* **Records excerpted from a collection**
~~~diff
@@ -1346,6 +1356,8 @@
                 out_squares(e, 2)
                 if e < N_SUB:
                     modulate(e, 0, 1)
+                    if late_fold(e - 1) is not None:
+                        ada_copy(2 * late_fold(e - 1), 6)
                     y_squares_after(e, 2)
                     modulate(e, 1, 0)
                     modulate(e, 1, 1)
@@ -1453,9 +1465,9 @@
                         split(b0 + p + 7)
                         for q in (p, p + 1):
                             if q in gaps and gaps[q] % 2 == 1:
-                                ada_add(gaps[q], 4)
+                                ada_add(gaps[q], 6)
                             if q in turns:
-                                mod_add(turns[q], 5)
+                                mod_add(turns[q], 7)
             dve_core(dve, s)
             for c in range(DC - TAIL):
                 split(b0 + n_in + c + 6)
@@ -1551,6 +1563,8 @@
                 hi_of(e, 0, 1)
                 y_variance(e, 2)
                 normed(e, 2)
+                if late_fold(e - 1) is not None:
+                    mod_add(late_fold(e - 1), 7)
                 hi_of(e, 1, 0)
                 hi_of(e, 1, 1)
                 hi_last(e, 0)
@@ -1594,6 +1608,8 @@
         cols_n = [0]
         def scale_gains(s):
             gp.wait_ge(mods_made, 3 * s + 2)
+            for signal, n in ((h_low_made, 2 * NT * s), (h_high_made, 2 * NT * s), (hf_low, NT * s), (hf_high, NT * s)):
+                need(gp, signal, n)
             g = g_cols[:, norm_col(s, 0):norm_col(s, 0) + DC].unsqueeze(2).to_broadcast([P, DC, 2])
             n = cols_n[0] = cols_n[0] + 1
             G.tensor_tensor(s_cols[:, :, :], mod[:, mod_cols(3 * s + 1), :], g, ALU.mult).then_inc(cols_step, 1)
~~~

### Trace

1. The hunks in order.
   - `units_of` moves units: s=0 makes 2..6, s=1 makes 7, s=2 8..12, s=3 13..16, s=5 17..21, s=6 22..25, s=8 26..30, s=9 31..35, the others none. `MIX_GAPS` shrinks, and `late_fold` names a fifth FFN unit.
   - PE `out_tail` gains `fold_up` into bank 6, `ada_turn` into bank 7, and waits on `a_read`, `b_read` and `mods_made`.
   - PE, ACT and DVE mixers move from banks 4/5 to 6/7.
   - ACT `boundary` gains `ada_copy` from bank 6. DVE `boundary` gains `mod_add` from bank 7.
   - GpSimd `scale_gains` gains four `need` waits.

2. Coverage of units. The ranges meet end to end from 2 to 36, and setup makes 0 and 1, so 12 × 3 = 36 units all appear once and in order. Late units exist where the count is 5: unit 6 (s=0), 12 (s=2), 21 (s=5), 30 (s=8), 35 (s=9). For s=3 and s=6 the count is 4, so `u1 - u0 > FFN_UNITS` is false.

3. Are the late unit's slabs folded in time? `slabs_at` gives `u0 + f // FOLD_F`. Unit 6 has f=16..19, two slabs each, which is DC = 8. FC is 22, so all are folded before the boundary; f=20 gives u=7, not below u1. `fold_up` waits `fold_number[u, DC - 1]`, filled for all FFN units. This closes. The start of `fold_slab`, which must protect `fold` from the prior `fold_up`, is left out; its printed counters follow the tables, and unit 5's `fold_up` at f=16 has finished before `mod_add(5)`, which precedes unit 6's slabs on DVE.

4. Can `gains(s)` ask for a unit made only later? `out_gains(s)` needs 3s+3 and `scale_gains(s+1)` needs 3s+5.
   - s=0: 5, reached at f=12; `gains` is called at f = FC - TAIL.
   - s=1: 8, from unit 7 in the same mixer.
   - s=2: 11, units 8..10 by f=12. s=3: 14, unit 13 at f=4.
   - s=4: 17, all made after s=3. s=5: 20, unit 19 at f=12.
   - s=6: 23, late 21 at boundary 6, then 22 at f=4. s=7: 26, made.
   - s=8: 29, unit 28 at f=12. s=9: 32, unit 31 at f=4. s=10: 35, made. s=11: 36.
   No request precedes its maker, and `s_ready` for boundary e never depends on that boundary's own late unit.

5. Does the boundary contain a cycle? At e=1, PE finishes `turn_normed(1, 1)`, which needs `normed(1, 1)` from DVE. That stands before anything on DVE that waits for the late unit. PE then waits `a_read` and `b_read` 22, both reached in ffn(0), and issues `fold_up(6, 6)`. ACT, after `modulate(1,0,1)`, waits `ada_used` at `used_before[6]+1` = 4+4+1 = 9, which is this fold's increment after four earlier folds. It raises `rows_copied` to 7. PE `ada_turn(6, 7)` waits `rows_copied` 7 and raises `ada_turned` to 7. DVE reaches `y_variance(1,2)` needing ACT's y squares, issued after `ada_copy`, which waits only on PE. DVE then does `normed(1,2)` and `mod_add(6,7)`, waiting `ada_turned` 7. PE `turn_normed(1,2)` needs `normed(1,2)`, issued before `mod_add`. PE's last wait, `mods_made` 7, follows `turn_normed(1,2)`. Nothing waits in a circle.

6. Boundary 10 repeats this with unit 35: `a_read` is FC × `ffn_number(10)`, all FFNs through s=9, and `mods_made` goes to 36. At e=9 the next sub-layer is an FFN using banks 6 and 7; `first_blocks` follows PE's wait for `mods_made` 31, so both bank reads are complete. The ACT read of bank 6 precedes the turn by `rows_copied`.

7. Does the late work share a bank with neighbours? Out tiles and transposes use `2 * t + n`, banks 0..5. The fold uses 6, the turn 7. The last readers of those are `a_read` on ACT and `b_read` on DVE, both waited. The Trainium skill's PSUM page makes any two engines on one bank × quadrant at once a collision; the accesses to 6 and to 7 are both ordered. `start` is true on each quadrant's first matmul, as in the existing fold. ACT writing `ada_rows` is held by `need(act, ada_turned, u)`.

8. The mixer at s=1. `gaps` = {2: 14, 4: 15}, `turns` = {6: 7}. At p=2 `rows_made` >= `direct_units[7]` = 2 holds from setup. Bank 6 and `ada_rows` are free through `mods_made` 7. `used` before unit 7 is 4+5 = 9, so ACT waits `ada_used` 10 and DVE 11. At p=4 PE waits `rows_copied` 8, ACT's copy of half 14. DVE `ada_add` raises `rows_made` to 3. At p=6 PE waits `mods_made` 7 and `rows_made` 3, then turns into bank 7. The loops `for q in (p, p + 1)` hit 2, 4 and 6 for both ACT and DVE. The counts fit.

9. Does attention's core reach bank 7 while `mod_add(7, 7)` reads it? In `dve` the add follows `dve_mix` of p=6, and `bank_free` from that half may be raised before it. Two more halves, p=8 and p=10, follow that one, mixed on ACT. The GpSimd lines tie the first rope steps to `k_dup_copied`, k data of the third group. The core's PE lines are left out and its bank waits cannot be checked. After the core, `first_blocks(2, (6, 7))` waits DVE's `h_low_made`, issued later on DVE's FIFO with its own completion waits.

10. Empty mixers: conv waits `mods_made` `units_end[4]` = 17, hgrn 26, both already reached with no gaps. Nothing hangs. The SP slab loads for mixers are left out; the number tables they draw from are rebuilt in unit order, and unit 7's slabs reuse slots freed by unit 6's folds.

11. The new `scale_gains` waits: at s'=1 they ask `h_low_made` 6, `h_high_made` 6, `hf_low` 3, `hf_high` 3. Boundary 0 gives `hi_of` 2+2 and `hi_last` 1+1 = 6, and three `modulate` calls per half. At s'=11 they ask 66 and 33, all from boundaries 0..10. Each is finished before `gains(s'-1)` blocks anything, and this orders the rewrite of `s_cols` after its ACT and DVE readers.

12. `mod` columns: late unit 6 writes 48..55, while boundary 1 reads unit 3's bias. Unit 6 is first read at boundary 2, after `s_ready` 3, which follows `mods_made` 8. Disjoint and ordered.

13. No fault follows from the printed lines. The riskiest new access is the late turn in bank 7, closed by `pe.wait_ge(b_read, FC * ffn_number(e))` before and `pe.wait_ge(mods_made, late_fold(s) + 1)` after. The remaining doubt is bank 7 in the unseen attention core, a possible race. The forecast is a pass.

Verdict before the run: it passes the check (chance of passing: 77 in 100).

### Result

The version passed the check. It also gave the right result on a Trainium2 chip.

* **YOUR ASSIGNMENT**
Please return every line from the first one in the records above down to the line containing "- PE, ACT and", including both, exactly as written and nothing more.

* **RESULT FOR THIS EXERCISE**
~~~diff
@@ -1346,6 +1356,8 @@
                 out_squares(e, 2)
                 if e < N_SUB:
                     modulate(e, 0, 1)
+                    if late_fold(e - 1) is not None:
+                        ada_copy(2 * late_fold(e - 1), 6)
                     y_squares_after(e, 2)
                     modulate(e, 1, 0)
                     modulate(e, 1, 1)
@@ -1453,9 +1465,9 @@
                         split(b0 + p + 7)
                         for q in (p, p + 1):
                             if q in gaps and gaps[q] % 2 == 1:
-                                ada_add(gaps[q], 4)
+                                ada_add(gaps[q], 6)
                             if q in turns:
-                                mod_add(turns[q], 5)
+                                mod_add(turns[q], 7)
             dve_core(dve, s)
             for c in range(DC - TAIL):
                 split(b0 + n_in + c + 6)
@@ -1551,6 +1563,8 @@
                 hi_of(e, 0, 1)
                 y_variance(e, 2)
                 normed(e, 2)
+                if late_fold(e - 1) is not None:
+                    mod_add(late_fold(e - 1), 7)
                 hi_of(e, 1, 0)
                 hi_of(e, 1, 1)
                 hi_last(e, 0)
@@ -1594,6 +1608,8 @@
         cols_n = [0]
         def scale_gains(s):
             gp.wait_ge(mods_made, 3 * s + 2)
+            for signal, n in ((h_low_made, 2 * NT * s), (h_high_made, 2 * NT * s), (hf_low, NT * s), (hf_high, NT * s)):
+                need(gp, signal, n)
             g = g_cols[:, norm_col(s, 0):norm_col(s, 0) + DC].unsqueeze(2).to_broadcast([P, DC, 2])
             n = cols_n[0] = cols_n[0] + 1
             G.tensor_tensor(s_cols[:, :, :], mod[:, mod_cols(3 * s + 1), :], g, ALU.mult).then_inc(cols_step, 1)
~~~

### Trace

1. The hunks in order.
   - `units_of` moves units: s=0 makes 2..6, s=1 makes 7, s=2 8..12, s=3 13..16, s=5 17..21, s=6 22..25, s=8 26..30, s=9 31..35, the others none. `MIX_GAPS` shrinks, and `late_fold` names a fifth FFN unit.
   - PE `out_tail` gains `fold_up` into bank 6, `ada_turn` into bank 7, and waits on `a_read`, `b_read` and `mods_made`.
   - PE, ACT and DVE mixers move from banks 4/5 to 6/7.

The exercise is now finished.